In the reply, include exactly the lines of the entries below from the first to the line with "# ... lines 51 to 98 stand in the diff", that line included.

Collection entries
════════════════════

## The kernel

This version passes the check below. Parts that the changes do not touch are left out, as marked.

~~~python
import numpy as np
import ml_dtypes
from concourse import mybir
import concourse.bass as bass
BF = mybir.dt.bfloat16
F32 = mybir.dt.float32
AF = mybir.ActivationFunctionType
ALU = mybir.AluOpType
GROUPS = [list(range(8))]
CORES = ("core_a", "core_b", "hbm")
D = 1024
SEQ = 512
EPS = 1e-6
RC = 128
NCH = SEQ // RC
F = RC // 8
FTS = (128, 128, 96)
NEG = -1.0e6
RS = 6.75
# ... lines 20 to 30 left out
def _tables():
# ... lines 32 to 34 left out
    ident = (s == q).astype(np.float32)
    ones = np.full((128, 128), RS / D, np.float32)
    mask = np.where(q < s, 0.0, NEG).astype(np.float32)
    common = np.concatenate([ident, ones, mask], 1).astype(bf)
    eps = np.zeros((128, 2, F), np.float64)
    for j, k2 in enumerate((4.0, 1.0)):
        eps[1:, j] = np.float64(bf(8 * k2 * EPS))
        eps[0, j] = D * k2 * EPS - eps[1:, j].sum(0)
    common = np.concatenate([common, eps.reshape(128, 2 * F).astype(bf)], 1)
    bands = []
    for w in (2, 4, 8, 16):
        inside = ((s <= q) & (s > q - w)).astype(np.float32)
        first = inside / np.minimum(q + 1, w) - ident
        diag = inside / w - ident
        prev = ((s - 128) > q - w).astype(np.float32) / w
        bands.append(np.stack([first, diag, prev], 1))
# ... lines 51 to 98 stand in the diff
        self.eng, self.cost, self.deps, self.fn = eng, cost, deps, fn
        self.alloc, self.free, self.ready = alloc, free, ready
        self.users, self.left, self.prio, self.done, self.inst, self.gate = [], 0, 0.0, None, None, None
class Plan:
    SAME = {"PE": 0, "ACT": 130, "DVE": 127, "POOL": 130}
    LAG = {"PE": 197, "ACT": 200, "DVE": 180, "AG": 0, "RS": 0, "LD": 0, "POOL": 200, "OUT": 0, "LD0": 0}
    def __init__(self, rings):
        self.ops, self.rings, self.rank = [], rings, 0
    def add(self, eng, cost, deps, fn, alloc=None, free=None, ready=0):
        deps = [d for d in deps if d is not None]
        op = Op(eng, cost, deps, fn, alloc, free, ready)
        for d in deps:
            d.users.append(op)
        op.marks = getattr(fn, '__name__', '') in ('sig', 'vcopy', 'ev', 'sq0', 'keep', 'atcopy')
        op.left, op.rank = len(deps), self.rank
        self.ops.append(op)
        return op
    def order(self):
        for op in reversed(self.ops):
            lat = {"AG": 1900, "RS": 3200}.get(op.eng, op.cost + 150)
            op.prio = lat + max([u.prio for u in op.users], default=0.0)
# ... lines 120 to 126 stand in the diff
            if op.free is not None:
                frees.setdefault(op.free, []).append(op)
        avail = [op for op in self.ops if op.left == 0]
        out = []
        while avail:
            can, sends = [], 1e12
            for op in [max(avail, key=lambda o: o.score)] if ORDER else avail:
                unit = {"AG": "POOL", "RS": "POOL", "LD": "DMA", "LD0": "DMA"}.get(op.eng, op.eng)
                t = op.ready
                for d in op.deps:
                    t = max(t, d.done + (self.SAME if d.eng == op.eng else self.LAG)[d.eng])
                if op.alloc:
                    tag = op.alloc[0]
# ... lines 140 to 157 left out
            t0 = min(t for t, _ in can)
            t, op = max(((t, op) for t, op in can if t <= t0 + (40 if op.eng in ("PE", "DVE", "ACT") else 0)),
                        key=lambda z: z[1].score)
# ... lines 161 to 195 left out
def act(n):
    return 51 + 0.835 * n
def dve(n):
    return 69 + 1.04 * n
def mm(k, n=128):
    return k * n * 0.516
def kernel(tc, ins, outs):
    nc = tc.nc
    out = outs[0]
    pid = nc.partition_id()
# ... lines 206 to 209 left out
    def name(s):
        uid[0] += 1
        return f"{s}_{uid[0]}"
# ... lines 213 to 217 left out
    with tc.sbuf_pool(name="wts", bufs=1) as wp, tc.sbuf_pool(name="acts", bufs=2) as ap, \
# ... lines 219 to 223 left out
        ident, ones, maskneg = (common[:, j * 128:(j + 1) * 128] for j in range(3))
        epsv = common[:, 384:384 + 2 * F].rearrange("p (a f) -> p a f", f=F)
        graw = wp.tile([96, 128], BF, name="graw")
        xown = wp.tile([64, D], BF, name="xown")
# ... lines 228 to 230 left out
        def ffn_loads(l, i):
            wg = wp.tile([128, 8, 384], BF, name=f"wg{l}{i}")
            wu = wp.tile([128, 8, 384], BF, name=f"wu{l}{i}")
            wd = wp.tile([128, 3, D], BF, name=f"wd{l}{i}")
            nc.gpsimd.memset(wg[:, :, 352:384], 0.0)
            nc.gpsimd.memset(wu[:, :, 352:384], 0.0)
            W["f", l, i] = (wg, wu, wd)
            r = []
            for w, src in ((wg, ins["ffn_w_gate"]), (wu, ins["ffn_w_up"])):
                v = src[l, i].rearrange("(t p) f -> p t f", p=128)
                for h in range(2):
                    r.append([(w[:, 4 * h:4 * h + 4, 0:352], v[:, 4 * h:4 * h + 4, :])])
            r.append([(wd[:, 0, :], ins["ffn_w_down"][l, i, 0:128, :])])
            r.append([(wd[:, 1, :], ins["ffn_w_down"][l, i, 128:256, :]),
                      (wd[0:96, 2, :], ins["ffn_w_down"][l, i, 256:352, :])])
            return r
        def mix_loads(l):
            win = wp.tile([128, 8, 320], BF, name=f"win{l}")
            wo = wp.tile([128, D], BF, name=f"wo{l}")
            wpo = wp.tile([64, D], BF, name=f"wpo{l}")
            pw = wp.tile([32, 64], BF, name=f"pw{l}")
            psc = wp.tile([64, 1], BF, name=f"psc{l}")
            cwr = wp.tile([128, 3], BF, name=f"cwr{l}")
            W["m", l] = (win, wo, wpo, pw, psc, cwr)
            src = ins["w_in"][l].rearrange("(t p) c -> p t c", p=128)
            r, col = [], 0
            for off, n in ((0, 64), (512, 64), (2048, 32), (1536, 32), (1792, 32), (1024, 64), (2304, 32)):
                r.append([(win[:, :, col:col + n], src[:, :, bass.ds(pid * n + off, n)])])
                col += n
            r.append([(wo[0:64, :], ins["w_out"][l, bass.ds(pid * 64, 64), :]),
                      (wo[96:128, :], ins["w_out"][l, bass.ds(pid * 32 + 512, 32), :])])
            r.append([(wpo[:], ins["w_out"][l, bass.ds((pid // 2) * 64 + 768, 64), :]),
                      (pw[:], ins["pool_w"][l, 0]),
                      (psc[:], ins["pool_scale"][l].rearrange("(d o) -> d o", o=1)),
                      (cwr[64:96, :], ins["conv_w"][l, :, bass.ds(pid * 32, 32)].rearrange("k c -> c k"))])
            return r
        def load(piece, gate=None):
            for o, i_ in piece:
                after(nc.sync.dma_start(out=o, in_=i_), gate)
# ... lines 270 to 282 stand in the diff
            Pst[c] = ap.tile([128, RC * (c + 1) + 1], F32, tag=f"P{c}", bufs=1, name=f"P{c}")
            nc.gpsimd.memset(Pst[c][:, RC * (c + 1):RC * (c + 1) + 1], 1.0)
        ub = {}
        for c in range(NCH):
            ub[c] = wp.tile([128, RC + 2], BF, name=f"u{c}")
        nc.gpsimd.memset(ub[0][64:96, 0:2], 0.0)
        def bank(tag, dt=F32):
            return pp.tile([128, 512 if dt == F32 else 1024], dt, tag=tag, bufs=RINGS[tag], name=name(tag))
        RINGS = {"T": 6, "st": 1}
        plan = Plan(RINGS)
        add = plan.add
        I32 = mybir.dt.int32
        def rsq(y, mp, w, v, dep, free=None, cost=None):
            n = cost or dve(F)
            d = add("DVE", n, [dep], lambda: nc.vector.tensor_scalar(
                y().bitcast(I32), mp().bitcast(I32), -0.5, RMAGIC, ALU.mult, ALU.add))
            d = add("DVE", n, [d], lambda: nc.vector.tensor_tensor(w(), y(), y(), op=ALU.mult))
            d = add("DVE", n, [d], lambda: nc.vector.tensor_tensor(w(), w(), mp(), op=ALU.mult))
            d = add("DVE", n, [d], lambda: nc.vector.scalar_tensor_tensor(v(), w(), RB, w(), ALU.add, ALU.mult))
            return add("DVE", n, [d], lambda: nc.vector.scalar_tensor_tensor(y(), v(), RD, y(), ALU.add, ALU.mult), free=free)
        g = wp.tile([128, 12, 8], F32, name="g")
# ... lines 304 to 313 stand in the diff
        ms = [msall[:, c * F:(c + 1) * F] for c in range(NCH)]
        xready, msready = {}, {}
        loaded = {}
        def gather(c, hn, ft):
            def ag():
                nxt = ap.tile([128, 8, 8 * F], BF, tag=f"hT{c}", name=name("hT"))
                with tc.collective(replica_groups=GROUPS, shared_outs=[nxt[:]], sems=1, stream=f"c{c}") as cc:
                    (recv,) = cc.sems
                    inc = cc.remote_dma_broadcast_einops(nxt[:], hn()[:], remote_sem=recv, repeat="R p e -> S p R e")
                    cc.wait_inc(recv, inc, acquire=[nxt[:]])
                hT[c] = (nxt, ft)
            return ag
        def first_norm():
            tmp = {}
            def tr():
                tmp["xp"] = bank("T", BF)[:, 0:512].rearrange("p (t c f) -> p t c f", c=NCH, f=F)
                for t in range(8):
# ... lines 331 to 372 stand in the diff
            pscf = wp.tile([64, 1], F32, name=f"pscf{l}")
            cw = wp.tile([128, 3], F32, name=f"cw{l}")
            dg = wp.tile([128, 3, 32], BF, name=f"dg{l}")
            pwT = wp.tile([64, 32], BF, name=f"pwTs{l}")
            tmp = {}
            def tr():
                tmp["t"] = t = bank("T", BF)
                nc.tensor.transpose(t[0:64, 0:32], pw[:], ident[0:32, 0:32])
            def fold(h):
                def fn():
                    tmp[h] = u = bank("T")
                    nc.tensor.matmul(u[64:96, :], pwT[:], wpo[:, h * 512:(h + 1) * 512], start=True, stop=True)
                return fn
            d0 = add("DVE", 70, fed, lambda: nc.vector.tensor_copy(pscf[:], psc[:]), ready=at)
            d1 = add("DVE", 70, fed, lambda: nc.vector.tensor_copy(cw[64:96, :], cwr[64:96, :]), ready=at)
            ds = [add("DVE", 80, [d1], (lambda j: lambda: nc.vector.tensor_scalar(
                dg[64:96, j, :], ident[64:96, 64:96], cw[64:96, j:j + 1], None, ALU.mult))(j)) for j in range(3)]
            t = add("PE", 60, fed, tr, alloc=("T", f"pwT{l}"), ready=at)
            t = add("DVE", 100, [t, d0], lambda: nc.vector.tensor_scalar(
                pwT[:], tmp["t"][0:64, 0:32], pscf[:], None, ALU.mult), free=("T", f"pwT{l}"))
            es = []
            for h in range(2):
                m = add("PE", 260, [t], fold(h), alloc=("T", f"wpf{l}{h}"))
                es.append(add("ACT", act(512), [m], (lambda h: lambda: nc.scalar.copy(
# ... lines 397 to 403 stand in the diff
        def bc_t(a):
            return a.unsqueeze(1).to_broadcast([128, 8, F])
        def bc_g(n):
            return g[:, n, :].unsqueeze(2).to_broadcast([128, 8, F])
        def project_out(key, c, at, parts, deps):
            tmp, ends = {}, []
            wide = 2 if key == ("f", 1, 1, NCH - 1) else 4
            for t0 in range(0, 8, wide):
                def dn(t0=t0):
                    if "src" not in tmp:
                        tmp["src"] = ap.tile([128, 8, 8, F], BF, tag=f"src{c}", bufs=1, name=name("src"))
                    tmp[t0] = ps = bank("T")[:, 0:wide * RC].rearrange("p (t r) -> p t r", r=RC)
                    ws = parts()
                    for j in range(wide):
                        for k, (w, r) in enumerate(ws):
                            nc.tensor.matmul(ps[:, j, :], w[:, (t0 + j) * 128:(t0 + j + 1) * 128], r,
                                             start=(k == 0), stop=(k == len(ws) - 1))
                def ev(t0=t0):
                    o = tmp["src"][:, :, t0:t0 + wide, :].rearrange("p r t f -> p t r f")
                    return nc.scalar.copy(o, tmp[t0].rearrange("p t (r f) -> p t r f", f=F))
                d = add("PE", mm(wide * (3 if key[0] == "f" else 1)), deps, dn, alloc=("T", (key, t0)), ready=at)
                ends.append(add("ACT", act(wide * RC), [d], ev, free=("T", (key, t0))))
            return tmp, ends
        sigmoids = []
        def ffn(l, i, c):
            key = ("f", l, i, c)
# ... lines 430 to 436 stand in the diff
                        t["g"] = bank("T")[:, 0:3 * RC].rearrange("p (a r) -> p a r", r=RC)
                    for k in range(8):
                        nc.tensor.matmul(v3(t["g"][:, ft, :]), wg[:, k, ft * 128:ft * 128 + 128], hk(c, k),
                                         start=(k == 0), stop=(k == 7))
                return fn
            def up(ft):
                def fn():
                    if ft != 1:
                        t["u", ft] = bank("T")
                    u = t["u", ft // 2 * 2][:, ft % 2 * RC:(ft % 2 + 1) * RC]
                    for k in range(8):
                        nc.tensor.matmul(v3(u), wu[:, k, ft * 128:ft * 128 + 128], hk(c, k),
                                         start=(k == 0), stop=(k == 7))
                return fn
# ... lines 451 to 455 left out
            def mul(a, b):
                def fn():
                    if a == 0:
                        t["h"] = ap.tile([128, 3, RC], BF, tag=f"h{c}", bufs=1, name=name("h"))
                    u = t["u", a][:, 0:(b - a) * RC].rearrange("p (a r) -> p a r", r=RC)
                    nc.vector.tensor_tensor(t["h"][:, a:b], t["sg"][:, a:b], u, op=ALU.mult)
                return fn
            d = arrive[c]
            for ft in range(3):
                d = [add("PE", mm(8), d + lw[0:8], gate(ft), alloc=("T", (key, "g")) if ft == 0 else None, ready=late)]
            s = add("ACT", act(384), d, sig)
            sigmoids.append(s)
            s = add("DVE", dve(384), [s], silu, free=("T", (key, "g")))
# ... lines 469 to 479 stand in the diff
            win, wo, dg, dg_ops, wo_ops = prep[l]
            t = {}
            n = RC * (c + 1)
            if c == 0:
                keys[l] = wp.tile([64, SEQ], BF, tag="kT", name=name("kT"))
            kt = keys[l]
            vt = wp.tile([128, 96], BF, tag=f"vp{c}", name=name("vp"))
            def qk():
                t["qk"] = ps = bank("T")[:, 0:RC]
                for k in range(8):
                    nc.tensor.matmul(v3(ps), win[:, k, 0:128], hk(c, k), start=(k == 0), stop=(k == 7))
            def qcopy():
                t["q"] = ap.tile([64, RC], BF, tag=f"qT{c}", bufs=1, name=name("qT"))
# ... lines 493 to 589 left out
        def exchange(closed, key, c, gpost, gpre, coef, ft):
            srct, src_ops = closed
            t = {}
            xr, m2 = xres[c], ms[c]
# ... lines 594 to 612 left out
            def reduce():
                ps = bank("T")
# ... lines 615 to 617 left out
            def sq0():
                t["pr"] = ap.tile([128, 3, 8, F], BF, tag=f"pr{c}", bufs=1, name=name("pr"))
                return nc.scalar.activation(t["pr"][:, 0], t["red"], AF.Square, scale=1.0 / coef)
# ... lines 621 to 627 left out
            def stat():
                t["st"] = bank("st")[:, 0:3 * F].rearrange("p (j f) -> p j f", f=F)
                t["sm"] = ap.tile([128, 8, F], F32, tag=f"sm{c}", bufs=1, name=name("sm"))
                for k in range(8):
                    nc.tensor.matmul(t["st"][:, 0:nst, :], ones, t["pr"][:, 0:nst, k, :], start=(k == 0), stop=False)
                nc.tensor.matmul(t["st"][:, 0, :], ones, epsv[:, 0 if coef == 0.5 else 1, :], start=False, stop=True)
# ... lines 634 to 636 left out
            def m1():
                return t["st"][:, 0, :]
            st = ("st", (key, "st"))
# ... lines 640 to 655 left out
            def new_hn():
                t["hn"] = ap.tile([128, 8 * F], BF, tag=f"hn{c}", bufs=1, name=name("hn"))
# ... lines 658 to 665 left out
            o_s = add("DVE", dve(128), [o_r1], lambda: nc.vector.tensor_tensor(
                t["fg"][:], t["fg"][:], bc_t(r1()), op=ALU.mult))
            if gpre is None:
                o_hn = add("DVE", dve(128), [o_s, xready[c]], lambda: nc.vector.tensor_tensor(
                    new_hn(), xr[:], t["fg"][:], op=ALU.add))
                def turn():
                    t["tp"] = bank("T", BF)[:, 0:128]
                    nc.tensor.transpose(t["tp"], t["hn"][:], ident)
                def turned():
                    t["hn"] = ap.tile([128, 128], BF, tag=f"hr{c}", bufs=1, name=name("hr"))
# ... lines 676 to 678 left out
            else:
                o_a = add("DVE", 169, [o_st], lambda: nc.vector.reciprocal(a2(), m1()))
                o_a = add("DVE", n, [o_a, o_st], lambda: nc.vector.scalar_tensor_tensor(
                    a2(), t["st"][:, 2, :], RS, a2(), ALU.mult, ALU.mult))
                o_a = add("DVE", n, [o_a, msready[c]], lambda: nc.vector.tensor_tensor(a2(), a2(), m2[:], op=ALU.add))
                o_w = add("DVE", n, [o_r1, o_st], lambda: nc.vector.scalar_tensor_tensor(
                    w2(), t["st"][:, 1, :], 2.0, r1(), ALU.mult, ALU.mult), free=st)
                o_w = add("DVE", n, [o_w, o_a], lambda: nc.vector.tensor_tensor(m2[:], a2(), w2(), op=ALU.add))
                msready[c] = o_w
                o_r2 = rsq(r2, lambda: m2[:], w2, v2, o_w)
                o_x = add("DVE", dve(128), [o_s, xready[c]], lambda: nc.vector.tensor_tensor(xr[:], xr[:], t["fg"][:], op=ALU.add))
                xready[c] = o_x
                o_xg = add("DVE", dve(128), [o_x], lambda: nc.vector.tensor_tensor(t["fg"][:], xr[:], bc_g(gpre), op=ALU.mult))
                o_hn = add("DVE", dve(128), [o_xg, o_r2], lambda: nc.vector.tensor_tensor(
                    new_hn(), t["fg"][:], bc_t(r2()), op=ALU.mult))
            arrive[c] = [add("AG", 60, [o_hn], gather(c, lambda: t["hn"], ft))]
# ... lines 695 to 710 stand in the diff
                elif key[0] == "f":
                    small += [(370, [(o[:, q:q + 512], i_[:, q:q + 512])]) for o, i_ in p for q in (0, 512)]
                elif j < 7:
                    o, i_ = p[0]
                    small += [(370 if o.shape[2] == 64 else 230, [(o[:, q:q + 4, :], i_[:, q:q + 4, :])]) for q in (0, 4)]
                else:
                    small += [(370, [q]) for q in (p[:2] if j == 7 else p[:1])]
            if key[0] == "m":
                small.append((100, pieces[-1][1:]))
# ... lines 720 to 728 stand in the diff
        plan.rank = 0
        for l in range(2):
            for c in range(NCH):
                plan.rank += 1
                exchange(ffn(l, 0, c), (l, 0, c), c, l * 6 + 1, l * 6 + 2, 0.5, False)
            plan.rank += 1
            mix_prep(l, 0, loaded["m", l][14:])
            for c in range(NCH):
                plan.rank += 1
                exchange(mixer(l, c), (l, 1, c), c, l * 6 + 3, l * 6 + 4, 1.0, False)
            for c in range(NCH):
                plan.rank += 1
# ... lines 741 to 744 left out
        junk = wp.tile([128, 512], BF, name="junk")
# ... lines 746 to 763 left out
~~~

════════════════════

# [Exercise answer]
## The kernel

This version passes the check below. Parts that the changes do not touch are left out, as marked.

~~~python
import numpy as np
import ml_dtypes
from concourse import mybir
import concourse.bass as bass
BF = mybir.dt.bfloat16
F32 = mybir.dt.float32
AF = mybir.ActivationFunctionType
ALU = mybir.AluOpType
GROUPS = [list(range(8))]
CORES = ("core_a", "core_b", "hbm")
D = 1024
SEQ = 512
EPS = 1e-6
RC = 128
NCH = SEQ // RC
F = RC // 8
FTS = (128, 128, 96)
NEG = -1.0e6
RS = 6.75
# ... lines 20 to 30 left out
def _tables():
# ... lines 32 to 34 left out
    ident = (s == q).astype(np.float32)
    ones = np.full((128, 128), RS / D, np.float32)
    mask = np.where(q < s, 0.0, NEG).astype(np.float32)
    common = np.concatenate([ident, ones, mask], 1).astype(bf)
    eps = np.zeros((128, 2, F), np.float64)
    for j, k2 in enumerate((4.0, 1.0)):
        eps[1:, j] = np.float64(bf(8 * k2 * EPS))
        eps[0, j] = D * k2 * EPS - eps[1:, j].sum(0)
    common = np.concatenate([common, eps.reshape(128, 2 * F).astype(bf)], 1)
    bands = []
    for w in (2, 4, 8, 16):
        inside = ((s <= q) & (s > q - w)).astype(np.float32)
        first = inside / np.minimum(q + 1, w) - ident
        diag = inside / w - ident
        prev = ((s - 128) > q - w).astype(np.float32) / w
        bands.append(np.stack([first, diag, prev], 1))
# ... lines 51 to 98 stand in the diff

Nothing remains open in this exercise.